* ABOUT THIS TASK *
Using the material below, print the line that contains "12. Hunks (d), (e).", the line that contains "Tile h1_2_30979 (needed", and every line in between, exactly and nothing else.
┄┄┄┄┄┄┄┄┄┄┄┄┄┄┄┄┄┄┄┄
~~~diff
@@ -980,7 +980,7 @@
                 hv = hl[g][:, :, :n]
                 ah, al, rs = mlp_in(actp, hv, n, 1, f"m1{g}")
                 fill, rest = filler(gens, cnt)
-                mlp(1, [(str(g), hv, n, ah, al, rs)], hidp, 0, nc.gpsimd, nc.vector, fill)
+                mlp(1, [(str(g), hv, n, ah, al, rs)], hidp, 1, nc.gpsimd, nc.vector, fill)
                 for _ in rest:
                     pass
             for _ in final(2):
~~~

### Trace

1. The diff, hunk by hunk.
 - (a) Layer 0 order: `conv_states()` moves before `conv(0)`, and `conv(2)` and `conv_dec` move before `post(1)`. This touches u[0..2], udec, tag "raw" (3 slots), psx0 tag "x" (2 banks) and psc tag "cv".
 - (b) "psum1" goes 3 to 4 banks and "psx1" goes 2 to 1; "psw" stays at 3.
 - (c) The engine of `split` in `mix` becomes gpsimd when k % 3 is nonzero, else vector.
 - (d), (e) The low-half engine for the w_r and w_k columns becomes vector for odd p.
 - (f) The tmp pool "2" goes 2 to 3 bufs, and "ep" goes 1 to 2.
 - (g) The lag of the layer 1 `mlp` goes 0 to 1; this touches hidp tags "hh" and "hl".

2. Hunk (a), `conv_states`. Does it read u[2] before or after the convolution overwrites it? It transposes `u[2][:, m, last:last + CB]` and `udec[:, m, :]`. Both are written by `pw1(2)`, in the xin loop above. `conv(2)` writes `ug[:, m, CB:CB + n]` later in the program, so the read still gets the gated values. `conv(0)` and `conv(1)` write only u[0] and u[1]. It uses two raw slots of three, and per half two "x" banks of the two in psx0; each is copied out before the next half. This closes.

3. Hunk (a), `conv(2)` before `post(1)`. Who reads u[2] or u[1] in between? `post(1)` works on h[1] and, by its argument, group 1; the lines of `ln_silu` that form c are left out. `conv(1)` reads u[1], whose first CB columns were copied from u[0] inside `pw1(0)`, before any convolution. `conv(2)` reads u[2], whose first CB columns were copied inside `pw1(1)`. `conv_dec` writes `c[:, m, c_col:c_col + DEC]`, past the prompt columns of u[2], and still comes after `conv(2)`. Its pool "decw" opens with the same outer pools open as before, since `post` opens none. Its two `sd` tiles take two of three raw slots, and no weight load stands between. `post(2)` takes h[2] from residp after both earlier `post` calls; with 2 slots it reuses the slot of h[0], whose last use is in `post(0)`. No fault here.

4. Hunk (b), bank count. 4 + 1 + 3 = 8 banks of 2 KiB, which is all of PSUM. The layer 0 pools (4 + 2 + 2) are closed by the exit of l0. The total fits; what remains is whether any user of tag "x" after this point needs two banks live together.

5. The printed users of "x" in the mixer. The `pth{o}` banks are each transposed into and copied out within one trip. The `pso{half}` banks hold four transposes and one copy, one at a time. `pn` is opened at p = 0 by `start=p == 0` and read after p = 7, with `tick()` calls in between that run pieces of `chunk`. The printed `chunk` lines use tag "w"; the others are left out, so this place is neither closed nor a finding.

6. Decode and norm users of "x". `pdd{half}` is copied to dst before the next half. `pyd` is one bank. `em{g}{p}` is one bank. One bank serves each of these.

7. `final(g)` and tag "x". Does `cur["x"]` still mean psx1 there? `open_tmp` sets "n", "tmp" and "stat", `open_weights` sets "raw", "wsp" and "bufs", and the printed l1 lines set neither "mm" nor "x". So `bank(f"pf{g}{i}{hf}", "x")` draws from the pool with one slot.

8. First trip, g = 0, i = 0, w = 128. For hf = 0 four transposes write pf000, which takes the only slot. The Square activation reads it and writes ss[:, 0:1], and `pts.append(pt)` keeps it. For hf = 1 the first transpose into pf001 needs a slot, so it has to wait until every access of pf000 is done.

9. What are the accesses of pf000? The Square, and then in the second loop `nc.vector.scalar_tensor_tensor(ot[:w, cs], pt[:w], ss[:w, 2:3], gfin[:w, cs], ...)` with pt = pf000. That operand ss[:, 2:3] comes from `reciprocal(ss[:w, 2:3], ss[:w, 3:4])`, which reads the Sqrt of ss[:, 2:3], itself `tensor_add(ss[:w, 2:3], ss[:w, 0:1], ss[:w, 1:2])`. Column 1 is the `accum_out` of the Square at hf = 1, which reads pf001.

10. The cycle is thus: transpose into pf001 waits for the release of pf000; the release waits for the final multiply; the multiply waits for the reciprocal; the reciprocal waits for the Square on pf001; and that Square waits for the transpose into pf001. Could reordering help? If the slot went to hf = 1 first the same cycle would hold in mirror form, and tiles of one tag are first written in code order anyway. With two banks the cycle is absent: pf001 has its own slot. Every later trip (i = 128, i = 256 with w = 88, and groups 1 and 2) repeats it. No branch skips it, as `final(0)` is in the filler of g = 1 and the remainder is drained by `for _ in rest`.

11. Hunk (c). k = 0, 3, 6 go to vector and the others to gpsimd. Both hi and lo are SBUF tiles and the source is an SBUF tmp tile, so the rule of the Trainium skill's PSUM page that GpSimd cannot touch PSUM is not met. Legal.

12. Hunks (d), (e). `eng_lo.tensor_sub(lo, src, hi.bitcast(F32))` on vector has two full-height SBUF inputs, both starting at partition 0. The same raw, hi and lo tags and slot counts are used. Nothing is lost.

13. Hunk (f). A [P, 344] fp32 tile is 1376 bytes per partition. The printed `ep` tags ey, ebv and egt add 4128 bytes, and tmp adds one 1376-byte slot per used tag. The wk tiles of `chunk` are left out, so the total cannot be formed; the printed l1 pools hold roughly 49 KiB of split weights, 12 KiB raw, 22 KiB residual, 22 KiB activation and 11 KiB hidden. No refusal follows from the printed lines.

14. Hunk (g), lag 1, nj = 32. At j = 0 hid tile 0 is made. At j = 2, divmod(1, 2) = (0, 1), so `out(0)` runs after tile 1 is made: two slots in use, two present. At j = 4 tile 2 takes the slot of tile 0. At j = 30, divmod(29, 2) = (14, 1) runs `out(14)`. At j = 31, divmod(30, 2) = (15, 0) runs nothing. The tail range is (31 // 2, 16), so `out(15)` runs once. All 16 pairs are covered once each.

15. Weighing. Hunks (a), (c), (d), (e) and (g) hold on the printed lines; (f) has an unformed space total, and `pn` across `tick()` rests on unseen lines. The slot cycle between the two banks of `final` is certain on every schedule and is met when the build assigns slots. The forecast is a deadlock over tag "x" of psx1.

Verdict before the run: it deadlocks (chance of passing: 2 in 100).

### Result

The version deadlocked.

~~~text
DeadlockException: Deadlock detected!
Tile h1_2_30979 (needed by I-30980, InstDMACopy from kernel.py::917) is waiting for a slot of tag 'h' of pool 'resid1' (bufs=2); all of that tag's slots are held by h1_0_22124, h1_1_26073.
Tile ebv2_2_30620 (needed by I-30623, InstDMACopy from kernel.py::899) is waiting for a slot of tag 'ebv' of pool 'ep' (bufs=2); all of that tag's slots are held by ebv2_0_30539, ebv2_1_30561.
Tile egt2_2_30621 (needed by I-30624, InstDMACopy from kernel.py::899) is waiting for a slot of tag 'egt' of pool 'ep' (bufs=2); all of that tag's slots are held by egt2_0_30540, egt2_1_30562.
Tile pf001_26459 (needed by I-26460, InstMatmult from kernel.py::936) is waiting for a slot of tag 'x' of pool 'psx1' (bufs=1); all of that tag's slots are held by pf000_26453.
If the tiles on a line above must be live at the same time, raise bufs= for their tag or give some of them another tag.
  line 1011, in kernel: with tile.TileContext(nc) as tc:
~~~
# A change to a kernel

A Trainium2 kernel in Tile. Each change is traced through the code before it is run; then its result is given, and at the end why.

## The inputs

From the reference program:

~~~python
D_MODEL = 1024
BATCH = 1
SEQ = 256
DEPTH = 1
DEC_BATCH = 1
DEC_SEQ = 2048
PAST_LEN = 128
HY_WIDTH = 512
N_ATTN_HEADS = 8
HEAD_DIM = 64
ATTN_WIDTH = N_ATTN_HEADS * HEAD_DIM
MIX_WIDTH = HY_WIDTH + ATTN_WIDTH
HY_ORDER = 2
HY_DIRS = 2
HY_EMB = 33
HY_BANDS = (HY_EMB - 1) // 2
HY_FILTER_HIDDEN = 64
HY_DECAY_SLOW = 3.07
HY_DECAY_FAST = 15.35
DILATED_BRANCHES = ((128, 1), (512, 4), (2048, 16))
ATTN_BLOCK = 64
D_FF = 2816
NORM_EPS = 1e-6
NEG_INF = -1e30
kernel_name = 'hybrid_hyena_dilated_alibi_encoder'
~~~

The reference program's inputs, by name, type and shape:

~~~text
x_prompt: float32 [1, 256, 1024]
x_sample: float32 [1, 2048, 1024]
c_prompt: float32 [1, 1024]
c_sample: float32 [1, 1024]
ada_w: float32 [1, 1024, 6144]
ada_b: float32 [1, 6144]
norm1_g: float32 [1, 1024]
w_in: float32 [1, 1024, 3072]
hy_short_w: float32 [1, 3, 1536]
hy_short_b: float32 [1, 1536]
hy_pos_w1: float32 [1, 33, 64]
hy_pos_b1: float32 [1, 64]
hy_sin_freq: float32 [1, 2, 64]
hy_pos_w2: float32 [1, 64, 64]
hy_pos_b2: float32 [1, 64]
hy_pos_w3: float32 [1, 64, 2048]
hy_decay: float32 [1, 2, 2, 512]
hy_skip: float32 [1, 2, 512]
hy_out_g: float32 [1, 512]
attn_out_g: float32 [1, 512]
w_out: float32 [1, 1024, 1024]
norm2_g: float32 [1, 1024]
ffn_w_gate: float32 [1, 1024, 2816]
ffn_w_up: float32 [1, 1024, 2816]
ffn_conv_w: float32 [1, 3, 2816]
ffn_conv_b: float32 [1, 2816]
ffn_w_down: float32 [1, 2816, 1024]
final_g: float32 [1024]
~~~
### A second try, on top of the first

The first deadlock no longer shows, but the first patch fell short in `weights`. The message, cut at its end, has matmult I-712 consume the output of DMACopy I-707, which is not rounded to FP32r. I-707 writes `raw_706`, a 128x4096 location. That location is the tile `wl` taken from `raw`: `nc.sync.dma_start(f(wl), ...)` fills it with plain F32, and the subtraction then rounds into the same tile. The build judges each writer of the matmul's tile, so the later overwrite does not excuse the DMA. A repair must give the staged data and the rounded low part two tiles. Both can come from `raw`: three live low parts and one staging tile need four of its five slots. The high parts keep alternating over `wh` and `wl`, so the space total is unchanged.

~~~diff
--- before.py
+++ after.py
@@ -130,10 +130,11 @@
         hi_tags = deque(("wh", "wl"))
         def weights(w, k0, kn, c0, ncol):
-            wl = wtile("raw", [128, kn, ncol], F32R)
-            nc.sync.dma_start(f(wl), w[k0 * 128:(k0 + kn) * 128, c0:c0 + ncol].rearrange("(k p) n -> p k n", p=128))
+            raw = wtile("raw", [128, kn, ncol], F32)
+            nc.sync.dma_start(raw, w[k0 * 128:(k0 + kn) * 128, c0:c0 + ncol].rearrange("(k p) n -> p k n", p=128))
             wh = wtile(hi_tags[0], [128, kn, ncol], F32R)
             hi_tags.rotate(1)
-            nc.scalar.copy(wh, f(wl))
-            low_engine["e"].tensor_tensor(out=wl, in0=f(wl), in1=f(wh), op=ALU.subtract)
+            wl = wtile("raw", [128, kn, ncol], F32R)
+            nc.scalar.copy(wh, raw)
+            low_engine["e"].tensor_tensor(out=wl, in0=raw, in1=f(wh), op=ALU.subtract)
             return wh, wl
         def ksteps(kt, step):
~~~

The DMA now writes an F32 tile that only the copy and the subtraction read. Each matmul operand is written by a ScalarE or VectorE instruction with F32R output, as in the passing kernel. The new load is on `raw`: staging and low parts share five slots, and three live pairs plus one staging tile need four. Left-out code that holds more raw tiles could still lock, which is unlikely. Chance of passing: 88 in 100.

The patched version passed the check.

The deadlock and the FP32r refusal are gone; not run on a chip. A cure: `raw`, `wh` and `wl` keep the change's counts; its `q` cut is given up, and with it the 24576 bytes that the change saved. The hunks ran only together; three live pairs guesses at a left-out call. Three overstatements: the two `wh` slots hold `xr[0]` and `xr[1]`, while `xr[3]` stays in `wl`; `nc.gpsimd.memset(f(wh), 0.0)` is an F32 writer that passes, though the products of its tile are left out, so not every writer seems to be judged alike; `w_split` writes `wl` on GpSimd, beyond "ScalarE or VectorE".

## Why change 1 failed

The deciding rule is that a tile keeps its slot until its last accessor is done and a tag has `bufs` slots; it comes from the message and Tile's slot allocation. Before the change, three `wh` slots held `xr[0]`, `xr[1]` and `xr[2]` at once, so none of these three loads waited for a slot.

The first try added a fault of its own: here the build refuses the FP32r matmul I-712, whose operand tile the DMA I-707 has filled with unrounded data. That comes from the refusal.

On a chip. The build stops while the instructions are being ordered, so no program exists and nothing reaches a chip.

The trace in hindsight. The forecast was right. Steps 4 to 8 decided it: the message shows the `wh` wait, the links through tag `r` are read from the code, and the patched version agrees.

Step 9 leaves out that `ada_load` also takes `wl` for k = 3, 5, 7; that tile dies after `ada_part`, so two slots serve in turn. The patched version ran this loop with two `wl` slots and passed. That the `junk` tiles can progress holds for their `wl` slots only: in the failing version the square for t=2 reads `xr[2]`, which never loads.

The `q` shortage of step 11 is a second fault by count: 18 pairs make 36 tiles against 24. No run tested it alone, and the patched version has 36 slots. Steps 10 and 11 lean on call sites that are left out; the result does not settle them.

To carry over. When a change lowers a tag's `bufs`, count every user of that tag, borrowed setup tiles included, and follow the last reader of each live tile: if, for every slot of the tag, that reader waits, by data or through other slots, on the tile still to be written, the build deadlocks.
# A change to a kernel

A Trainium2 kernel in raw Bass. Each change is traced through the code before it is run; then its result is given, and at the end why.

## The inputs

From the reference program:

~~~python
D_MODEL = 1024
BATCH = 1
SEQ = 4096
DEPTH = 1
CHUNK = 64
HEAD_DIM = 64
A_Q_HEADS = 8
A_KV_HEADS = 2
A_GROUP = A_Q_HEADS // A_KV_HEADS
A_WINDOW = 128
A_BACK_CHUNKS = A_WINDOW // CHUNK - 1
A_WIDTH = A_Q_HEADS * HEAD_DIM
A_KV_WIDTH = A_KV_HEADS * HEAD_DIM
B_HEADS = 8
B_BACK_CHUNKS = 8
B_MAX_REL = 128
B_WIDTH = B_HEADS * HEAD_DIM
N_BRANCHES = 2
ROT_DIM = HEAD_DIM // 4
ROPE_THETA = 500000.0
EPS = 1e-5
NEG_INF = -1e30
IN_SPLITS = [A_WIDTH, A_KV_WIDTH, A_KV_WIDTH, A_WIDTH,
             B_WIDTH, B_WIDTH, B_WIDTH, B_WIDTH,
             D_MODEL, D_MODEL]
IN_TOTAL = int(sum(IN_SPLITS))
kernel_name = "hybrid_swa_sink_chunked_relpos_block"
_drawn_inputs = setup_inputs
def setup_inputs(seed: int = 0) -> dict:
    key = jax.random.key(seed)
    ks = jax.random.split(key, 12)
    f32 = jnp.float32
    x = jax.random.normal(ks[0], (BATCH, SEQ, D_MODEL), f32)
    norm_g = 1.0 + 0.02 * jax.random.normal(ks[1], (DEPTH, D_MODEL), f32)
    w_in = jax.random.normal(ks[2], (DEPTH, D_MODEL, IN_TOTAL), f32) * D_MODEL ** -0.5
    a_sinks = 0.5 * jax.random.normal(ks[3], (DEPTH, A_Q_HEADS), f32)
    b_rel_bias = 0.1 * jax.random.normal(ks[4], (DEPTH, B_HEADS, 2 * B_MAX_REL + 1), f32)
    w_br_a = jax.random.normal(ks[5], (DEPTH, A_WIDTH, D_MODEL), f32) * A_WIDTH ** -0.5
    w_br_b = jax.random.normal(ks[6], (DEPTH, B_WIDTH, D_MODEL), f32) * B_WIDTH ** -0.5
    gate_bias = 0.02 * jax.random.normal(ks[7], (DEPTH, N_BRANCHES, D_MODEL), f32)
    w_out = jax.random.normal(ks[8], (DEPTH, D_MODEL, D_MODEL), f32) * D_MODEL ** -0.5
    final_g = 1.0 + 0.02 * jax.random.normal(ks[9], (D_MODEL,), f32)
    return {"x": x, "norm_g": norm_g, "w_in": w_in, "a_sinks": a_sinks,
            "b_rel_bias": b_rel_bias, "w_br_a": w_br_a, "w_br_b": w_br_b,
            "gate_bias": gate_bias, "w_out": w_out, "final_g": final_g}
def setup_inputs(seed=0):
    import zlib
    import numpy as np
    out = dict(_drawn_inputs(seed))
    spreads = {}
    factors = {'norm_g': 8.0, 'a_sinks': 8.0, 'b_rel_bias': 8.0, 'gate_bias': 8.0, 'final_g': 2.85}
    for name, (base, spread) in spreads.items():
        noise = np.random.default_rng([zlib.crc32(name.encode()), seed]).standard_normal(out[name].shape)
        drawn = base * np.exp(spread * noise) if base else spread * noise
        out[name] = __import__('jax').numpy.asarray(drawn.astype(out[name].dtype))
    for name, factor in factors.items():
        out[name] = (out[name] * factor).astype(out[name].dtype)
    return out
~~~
┄┄┄┄┄┄┄┄┄┄┄┄┄┄┄┄┄┄┄┄
* YOUR SOLUTION *
12. Hunks (d), (e). `eng_lo.tensor_sub(lo, src, hi.bitcast(F32))` on vector has two full-height SBUF inputs, both starting at partition 0. The same raw, hi and lo tags and slot counts are used. Nothing is lost.

13. Hunk (f). A [P, 344] fp32 tile is 1376 bytes per partition. The printed `ep` tags ey, ebv and egt add 4128 bytes, and tmp adds one 1376-byte slot per used tag. The wk tiles of `chunk` are left out, so the total cannot be formed; the printed l1 pools hold roughly 49 KiB of split weights, 12 KiB raw, 22 KiB residual, 22 KiB activation and 11 KiB hidden. No refusal follows from the printed lines.

14. Hunk (g), lag 1, nj = 32. At j = 0 hid tile 0 is made. At j = 2, divmod(1, 2) = (0, 1), so `out(0)` runs after tile 1 is made: two slots in use, two present. At j = 4 tile 2 takes the slot of tile 0. At j = 30, divmod(29, 2) = (14, 1) runs `out(14)`. At j = 31, divmod(30, 2) = (15, 0) runs nothing. The tail range is (31 // 2, 16), so `out(15)` runs once. All 16 pairs are covered once each.

15. Weighing. Hunks (a), (c), (d), (e) and (g) hold on the printed lines; (f) has an unformed space total, and `pn` across `tick()` rests on unseen lines. The slot cycle between the two banks of `final` is certain on every schedule and is met when the build assigns slots. The forecast is a deadlock over tag "x" of psx1.

Verdict before the run: it deadlocks (chance of passing: 2 in 100).

### Result

The version deadlocked.

~~~text
DeadlockException: Deadlock detected!
Tile h1_2_30979 (needed by I-30980, InstDMACopy from kernel.py::917) is waiting for a slot of tag 'h' of pool 'resid1' (bufs=2); all of that tag's slots are held by h1_0_22124, h1_1_26073.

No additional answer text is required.